▸ RECORDS FOR PROCESSING
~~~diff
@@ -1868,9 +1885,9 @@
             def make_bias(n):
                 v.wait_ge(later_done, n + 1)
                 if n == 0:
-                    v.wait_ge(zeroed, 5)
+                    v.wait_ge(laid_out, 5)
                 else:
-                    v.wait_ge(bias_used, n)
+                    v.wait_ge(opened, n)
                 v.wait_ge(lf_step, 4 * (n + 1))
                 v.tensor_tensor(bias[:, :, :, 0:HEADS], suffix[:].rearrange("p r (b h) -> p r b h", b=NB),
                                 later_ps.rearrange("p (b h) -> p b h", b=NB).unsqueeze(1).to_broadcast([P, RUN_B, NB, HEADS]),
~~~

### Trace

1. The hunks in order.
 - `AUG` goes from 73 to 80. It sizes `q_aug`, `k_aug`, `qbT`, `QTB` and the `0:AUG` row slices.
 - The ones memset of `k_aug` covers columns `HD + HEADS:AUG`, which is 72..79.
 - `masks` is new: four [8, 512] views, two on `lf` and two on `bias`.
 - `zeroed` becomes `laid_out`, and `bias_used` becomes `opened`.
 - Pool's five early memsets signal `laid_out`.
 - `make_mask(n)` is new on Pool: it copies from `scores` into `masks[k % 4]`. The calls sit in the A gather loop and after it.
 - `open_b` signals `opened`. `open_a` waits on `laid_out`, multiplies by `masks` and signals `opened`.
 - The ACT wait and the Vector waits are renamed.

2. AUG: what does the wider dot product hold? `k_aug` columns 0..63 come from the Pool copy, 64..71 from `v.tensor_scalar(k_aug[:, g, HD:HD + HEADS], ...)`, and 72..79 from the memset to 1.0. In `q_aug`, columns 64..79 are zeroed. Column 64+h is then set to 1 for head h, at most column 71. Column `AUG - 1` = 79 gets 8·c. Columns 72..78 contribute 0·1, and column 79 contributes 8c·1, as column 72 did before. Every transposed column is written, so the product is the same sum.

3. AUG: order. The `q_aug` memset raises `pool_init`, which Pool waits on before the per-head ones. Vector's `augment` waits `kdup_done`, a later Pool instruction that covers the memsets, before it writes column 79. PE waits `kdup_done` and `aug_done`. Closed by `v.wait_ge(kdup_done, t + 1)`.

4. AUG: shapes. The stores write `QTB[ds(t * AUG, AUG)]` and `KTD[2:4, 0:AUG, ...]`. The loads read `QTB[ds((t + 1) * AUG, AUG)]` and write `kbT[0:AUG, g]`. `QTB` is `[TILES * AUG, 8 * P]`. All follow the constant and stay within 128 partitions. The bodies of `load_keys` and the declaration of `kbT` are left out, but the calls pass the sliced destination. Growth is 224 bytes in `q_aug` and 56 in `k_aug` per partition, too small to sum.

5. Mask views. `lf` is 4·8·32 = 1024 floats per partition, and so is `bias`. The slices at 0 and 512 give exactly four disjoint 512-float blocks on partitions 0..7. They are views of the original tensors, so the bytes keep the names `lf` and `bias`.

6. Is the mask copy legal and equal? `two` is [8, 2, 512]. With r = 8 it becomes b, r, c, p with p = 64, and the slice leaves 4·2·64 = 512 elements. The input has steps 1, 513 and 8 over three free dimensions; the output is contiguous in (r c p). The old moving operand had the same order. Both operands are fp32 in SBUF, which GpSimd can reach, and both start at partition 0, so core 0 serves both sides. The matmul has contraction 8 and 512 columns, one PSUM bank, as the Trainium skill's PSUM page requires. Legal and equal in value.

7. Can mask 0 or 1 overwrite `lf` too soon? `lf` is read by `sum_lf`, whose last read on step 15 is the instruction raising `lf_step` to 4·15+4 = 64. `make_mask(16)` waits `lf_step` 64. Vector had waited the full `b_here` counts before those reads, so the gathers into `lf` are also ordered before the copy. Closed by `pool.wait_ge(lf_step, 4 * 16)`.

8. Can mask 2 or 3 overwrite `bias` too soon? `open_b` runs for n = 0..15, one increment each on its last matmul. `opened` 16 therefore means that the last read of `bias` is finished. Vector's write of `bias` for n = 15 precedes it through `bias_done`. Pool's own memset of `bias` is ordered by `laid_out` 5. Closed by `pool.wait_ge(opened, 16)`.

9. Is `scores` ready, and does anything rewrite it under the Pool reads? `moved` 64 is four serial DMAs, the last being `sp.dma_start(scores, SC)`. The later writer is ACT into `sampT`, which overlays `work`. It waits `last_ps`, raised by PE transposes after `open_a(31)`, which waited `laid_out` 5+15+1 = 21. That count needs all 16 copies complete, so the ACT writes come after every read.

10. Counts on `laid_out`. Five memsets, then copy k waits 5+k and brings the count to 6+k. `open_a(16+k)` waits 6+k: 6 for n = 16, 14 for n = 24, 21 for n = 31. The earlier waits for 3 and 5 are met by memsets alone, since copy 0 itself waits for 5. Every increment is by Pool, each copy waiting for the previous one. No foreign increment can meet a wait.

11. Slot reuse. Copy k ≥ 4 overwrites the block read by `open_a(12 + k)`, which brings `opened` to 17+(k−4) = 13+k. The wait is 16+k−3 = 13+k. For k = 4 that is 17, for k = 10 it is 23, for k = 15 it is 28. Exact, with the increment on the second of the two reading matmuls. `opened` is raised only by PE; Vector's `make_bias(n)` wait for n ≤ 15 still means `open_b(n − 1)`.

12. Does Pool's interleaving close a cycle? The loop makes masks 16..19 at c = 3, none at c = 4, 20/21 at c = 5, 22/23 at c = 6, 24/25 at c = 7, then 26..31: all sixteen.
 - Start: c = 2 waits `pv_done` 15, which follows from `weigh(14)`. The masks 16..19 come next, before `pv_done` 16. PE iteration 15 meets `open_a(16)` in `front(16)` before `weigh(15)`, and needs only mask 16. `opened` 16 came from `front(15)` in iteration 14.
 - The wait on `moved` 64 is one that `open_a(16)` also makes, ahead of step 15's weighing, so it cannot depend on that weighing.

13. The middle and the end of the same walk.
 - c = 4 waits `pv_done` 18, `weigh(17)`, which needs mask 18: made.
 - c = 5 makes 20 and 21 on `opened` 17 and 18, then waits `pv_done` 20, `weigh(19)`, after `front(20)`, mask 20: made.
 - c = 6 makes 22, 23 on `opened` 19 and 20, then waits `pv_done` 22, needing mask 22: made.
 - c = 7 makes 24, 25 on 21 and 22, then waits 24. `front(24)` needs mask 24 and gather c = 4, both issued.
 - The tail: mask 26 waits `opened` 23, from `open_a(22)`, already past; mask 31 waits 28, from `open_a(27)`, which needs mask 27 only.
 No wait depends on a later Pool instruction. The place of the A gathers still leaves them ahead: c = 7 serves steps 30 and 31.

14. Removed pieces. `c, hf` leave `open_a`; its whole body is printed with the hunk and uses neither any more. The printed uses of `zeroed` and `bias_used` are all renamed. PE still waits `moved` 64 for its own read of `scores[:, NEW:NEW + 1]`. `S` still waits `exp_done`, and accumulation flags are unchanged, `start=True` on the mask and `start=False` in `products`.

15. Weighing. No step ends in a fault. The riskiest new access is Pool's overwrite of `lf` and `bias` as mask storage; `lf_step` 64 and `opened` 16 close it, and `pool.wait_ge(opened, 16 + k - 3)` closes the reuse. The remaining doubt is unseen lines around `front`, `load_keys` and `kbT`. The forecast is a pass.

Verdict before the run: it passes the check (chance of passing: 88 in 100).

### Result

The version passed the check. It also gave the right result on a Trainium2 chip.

▸ EXERCISE REQUIREMENTS
Write every record out again exactly.

▸ SOLVED EXERCISE
~~~diff
@@ -1868,9 +1885,9 @@
             def make_bias(n):
                 v.wait_ge(later_done, n + 1)
                 if n == 0:
-                    v.wait_ge(zeroed, 5)
+                    v.wait_ge(laid_out, 5)
                 else:
-                    v.wait_ge(bias_used, n)
+                    v.wait_ge(opened, n)
                 v.wait_ge(lf_step, 4 * (n + 1))
                 v.tensor_tensor(bias[:, :, :, 0:HEADS], suffix[:].rearrange("p r (b h) -> p r b h", b=NB),
                                 later_ps.rearrange("p (b h) -> p b h", b=NB).unsqueeze(1).to_broadcast([P, RUN_B, NB, HEADS]),
~~~

### Trace

1. The hunks in order.
 - `AUG` goes from 73 to 80. It sizes `q_aug`, `k_aug`, `qbT`, `QTB` and the `0:AUG` row slices.
 - The ones memset of `k_aug` covers columns `HD + HEADS:AUG`, which is 72..79.
 - `masks` is new: four [8, 512] views, two on `lf` and two on `bias`.
 - `zeroed` becomes `laid_out`, and `bias_used` becomes `opened`.
 - Pool's five early memsets signal `laid_out`.
 - `make_mask(n)` is new on Pool: it copies from `scores` into `masks[k % 4]`. The calls sit in the A gather loop and after it.
 - `open_b` signals `opened`. `open_a` waits on `laid_out`, multiplies by `masks` and signals `opened`.
 - The ACT wait and the Vector waits are renamed.

2. AUG: what does the wider dot product hold? `k_aug` columns 0..63 come from the Pool copy, 64..71 from `v.tensor_scalar(k_aug[:, g, HD:HD + HEADS], ...)`, and 72..79 from the memset to 1.0. In `q_aug`, columns 64..79 are zeroed. Column 64+h is then set to 1 for head h, at most column 71. Column `AUG - 1` = 79 gets 8·c. Columns 72..78 contribute 0·1, and column 79 contributes 8c·1, as column 72 did before. Every transposed column is written, so the product is the same sum.

3. AUG: order. The `q_aug` memset raises `pool_init`, which Pool waits on before the per-head ones. Vector's `augment` waits `kdup_done`, a later Pool instruction that covers the memsets, before it writes column 79. PE waits `kdup_done` and `aug_done`. Closed by `v.wait_ge(kdup_done, t + 1)`.

4. AUG: shapes. The stores write `QTB[ds(t * AUG, AUG)]` and `KTD[2:4, 0:AUG, ...]`. The loads read `QTB[ds((t + 1) * AUG, AUG)]` and write `kbT[0:AUG, g]`. `QTB` is `[TILES * AUG, 8 * P]`. All follow the constant and stay within 128 partitions. The bodies of `load_keys` and the declaration of `kbT` are left out, but the calls pass the sliced destination. Growth is 224 bytes in `q_aug` and 56 in `k_aug` per partition, too small to sum.

5. Mask views. `lf` is 4·8·32 = 1024 floats per partition, and so is `bias`. The slices at 0 and 512 give exactly four disjoint 512-float blocks on partitions 0..7. They are views of the original tensors, so the bytes keep the names `lf` and `bias`.

6. Is the mask copy legal and equal? `two` is [8, 2, 512]. With r = 8 it becomes b, r, c, p with p = 64, and the slice leaves 4·2·64 = 512 elements. The input has steps 1, 513 and 8 over three free dimensions; the output is contiguous in (r c p). The old moving operand had the same order. Both operands are fp32 in SBUF, which GpSimd can reach, and both start at partition 0, so core 0 serves both sides. The matmul has contraction 8 and 512 columns, one PSUM bank, as the Trainium skill's PSUM page requires. Legal and equal in value.

7. Can mask 0 or 1 overwrite `lf` too soon? `lf` is read by `sum_lf`, whose last read on step 15 is the instruction raising `lf_step` to 4·15+4 = 64. `make_mask(16)` waits `lf_step` 64. Vector had waited the full `b_here` counts before those reads, so the gathers into `lf` are also ordered before the copy. Closed by `pool.wait_ge(lf_step, 4 * 16)`.

8. Can mask 2 or 3 overwrite `bias` too soon? `open_b` runs for n = 0..15, one increment each on its last matmul. `opened` 16 therefore means that the last read of `bias` is finished. Vector's write of `bias` for n = 15 precedes it through `bias_done`. Pool's own memset of `bias` is ordered by `laid_out` 5. Closed by `pool.wait_ge(opened, 16)`.

9. Is `scores` ready, and does anything rewrite it under the Pool reads? `moved` 64 is four serial DMAs, the last being `sp.dma_start(scores, SC)`. The later writer is ACT into `sampT`, which overlays `work`. It waits `last_ps`, raised by PE transposes after `open_a(31)`, which waited `laid_out` 5+15+1 = 21. That count needs all 16 copies complete, so the ACT writes come after every read.

10. Counts on `laid_out`. Five memsets, then copy k waits 5+k and brings the count to 6+k. `open_a(16+k)` waits 6+k: 6 for n = 16, 14 for n = 24, 21 for n = 31. The earlier waits for 3 and 5 are met by memsets alone, since copy 0 itself waits for 5. Every increment is by Pool, each copy waiting for the previous one. No foreign increment can meet a wait.

11. Slot reuse. Copy k ≥ 4 overwrites the block read by `open_a(12 + k)`, which brings `opened` to 17+(k−4) = 13+k. The wait is 16+k−3 = 13+k. For k = 4 that is 17, for k = 10 it is 23, for k = 15 it is 28. Exact, with the increment on the second of the two reading matmuls. `opened` is raised only by PE; Vector's `make_bias(n)` wait for n ≤ 15 still means `open_b(n − 1)`.

12. Does Pool's interleaving close a cycle? The loop makes masks 16..19 at c = 3, none at c = 4, 20/21 at c = 5, 22/23 at c = 6, 24/25 at c = 7, then 26..31: all sixteen.
 - Start: c = 2 waits `pv_done` 15, which follows from `weigh(14)`. The masks 16..19 come next, before `pv_done` 16. PE iteration 15 meets `open_a(16)` in `front(16)` before `weigh(15)`, and needs only mask 16. `opened` 16 came from `front(15)` in iteration 14.
 - The wait on `moved` 64 is one that `open_a(16)` also makes, ahead of step 15's weighing, so it cannot depend on that weighing.

13. The middle and the end of the same walk.
 - c = 4 waits `pv_done` 18, `weigh(17)`, which needs mask 18: made.
 - c = 5 makes 20 and 21 on `opened` 17 and 18, then waits `pv_done` 20, `weigh(19)`, after `front(20)`, mask 20: made.
 - c = 6 makes 22, 23 on `opened` 19 and 20, then waits `pv_done` 22, needing mask 22: made.
 - c = 7 makes 24, 25 on 21 and 22, then waits 24. `front(24)` needs mask 24 and gather c = 4, both issued.
 - The tail: mask 26 waits `opened` 23, from `open_a(22)`, already past; mask 31 waits 28, from `open_a(27)`, which needs mask 27 only.
 No wait depends on a later Pool instruction. The place of the A gathers still leaves them ahead: c = 7 serves steps 30 and 31.

14. Removed pieces. `c, hf` leave `open_a`; its whole body is printed with the hunk and uses neither any more. The printed uses of `zeroed` and `bias_used` are all renamed. PE still waits `moved` 64 for its own read of `scores[:, NEW:NEW + 1]`. `S` still waits `exp_done`, and accumulation flags are unchanged, `start=True` on the mask and `start=False` in `products`.

15. Weighing. No step ends in a fault. The riskiest new access is Pool's overwrite of `lf` and `bias` as mask storage; `lf_step` 64 and `opened` 16 close it, and `pool.wait_ge(opened, 16 + k - 3)` closes the reuse. The remaining doubt is unseen lines around `front`, `load_keys` and `kbT`. The forecast is a pass.

Verdict before the run: it passes the check (chance of passing: 88 in 100).

### Result

The version passed the check. It also gave the right result on a Trainium2 chip.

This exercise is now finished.